• _ASSIGNMENT_
The answer must be every line of the records in which the string "True" appears.

##### DATA TO EXAMINE

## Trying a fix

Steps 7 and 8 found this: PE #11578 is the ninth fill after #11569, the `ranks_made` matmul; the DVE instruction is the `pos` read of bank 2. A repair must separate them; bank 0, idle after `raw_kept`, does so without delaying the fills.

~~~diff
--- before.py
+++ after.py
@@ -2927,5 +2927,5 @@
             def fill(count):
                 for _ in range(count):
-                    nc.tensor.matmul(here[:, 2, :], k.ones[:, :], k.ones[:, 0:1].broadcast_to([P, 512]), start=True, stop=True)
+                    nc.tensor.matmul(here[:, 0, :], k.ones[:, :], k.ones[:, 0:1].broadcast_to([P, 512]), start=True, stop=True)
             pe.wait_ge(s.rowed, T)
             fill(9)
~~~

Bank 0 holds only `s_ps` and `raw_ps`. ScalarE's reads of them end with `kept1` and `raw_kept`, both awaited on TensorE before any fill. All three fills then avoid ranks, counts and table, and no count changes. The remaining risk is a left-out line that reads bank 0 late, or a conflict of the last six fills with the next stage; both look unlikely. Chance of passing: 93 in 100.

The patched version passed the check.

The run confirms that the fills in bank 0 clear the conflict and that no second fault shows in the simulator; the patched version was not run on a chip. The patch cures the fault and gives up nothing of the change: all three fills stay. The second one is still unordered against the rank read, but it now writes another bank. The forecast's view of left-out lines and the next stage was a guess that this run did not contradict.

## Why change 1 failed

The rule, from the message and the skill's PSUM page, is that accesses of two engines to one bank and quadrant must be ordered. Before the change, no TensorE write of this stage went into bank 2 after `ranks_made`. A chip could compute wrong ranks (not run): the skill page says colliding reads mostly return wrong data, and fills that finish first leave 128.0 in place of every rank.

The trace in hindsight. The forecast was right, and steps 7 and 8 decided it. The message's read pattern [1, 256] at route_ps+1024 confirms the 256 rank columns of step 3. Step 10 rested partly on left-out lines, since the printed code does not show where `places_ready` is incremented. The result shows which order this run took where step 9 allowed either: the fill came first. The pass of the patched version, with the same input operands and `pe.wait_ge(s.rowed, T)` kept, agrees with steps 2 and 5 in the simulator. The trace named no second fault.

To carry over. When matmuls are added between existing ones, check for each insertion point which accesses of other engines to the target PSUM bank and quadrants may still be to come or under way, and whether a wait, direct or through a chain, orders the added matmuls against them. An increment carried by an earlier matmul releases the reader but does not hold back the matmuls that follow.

##########

• _WRITTEN REPLY_
-                    nc.tensor.matmul(here[:, 2, :], k.ones[:, :], k.ones[:, 0:1].broadcast_to([P, 512]), start=True, stop=True)
+                    nc.tensor.matmul(here[:, 0, :], k.ones[:, :], k.ones[:, 0:1].broadcast_to([P, 512]), start=True, stop=True)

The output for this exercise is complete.